Go through the data below. Pull out every line that has the word "chunk".
START Input for this task
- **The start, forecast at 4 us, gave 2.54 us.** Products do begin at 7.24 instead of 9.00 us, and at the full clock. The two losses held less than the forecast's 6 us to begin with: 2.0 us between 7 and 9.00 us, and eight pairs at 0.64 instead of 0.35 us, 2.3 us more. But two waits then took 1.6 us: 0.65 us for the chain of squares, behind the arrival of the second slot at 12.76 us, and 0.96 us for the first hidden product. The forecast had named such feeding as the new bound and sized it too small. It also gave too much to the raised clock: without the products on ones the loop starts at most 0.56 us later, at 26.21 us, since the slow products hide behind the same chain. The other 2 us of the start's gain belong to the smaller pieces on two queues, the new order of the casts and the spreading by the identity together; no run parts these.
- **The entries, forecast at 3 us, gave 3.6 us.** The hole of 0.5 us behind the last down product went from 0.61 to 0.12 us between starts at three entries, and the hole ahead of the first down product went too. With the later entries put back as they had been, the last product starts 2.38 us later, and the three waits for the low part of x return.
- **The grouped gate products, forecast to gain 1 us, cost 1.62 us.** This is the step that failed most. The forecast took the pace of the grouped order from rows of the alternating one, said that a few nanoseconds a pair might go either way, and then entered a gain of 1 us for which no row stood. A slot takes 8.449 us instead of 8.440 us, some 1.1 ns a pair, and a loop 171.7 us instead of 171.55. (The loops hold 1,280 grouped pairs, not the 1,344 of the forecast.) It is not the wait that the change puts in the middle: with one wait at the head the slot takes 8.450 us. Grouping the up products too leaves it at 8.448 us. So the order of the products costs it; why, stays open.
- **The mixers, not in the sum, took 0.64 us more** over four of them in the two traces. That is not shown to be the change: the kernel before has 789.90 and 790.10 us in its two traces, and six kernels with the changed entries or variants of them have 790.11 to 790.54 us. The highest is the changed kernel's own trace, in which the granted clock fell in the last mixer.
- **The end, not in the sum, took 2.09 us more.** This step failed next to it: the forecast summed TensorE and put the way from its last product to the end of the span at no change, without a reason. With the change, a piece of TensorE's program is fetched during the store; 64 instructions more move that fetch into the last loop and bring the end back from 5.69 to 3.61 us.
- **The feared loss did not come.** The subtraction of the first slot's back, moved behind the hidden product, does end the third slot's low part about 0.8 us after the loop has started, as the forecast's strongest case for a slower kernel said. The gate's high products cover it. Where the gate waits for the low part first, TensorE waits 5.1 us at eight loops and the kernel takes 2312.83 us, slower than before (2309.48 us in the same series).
END Input for this task
START Input for this task
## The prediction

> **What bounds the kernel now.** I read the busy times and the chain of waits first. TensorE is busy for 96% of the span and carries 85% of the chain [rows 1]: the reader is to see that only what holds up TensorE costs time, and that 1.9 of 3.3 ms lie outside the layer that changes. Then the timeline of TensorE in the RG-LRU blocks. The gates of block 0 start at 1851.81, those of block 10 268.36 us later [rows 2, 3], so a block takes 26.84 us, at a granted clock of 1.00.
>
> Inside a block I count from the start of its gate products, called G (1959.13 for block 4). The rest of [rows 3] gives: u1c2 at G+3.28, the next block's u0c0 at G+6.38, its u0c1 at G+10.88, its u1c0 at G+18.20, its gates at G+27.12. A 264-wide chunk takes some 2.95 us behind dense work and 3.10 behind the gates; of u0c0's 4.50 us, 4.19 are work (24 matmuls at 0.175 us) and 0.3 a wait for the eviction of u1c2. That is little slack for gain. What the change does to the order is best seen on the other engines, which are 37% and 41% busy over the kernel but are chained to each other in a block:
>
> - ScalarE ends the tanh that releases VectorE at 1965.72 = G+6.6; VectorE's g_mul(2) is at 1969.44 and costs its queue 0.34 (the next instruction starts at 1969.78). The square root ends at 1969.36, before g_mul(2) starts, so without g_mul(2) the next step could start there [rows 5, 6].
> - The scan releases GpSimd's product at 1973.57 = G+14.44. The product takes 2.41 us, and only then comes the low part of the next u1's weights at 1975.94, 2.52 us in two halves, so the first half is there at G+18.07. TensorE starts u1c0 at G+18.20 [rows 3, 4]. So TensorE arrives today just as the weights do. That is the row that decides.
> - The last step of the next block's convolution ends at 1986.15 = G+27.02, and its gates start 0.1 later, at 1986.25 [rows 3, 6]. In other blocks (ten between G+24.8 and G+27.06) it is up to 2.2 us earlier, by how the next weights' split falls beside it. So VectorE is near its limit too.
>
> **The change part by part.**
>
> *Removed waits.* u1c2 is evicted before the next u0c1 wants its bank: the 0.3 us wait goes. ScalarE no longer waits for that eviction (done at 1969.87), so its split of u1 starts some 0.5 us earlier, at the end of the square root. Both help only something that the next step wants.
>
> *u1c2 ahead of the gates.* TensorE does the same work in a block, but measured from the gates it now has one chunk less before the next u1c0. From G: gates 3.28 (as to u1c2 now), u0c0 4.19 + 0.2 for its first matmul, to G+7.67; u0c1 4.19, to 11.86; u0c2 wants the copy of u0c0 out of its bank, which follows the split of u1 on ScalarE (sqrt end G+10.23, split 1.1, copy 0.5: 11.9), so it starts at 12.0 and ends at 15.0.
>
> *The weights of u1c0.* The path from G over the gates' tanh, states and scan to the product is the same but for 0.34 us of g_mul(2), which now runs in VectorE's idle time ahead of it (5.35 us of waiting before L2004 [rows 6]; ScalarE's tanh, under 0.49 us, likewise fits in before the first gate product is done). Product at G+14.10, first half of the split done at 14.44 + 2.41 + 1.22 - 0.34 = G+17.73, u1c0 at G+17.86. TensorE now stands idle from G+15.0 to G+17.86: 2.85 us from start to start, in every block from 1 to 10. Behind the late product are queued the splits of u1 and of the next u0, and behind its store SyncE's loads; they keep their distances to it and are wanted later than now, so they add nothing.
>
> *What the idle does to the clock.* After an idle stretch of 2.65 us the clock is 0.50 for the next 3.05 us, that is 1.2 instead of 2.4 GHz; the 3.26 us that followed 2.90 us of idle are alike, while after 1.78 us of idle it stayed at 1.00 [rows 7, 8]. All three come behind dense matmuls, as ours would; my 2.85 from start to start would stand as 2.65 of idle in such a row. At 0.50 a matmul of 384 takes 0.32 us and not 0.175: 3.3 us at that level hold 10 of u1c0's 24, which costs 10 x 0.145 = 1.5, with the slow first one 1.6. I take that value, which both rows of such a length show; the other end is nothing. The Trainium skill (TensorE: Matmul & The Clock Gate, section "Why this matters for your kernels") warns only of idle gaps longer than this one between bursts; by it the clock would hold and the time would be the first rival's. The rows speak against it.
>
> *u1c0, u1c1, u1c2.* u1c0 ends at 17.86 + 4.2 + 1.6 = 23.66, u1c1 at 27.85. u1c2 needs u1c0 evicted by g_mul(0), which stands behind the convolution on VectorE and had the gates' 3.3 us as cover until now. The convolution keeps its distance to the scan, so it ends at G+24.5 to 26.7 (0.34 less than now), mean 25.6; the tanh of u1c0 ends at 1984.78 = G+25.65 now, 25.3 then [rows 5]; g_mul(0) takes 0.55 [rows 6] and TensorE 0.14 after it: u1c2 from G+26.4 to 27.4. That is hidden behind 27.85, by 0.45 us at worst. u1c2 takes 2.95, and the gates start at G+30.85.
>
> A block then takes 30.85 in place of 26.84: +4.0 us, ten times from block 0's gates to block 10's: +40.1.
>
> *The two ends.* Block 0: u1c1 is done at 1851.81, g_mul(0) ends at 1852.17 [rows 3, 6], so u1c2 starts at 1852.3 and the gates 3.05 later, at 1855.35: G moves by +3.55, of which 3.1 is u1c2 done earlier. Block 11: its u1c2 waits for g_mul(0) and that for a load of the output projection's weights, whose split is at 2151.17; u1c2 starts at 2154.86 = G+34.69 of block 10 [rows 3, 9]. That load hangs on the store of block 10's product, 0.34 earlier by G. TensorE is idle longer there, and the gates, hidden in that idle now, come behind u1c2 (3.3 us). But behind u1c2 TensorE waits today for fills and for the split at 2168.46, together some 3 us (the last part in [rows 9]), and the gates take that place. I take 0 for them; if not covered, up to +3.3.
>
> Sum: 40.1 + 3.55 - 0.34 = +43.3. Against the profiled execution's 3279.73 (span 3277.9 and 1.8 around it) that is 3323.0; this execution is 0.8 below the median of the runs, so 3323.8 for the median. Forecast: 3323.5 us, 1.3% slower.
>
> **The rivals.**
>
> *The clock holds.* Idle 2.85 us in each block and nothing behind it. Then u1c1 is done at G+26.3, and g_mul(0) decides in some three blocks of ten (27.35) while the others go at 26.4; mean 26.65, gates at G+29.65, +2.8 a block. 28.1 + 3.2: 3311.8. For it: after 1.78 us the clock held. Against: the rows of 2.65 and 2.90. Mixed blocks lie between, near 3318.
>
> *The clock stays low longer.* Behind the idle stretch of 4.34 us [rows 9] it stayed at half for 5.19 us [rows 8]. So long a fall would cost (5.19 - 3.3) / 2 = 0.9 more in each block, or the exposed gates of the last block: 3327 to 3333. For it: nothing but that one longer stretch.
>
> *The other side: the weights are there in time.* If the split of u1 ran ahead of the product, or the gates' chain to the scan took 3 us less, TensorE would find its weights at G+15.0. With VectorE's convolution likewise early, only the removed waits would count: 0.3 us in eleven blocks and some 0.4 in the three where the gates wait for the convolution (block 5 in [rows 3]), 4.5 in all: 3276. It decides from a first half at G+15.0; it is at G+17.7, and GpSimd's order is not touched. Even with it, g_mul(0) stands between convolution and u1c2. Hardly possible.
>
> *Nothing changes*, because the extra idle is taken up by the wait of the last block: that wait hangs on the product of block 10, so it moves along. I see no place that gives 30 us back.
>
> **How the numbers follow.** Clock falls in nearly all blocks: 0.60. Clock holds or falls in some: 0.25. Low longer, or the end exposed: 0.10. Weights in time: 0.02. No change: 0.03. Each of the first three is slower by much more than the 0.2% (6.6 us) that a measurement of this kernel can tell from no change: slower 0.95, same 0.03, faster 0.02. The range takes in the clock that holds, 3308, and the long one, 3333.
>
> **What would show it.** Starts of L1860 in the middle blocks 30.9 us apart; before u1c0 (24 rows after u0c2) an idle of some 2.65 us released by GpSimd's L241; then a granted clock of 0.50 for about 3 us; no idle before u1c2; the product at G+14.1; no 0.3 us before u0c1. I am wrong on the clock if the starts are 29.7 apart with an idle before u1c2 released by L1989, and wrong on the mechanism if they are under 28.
END Input for this task
**Answer space**
> Inside a block I count from the start of its gate products, called G (1959.13 for block 4). The rest of [rows 3] gives: u1c2 at G+3.28, the next block's u0c0 at G+6.38, its u0c1 at G+10.88, its u1c0 at G+18.20, its gates at G+27.12. A 264-wide chunk takes some 2.95 us behind dense work and 3.10 behind the gates; of u0c0's 4.50 us, 4.19 are work (24 matmuls at 0.175 us) and 0.3 a wait for the eviction of u1c2. That is little slack for gain. What the change does to the order is best seen on the other engines, which are 37% and 41% busy over the kernel but are chained to each other in a block:
> *u1c2 ahead of the gates.* TensorE does the same work in a block, but measured from the gates it now has one chunk less before the next u1c0. From G: gates 3.28 (as to u1c2 now), u0c0 4.19 + 0.2 for its first matmul, to G+7.67; u0c1 4.19, to 11.86; u0c2 wants the copy of u0c0 out of its bank, which follows the split of u1 on ScalarE (sqrt end G+10.23, split 1.1, copy 0.5: 11.9), so it starts at 12.0 and ends at 15.0.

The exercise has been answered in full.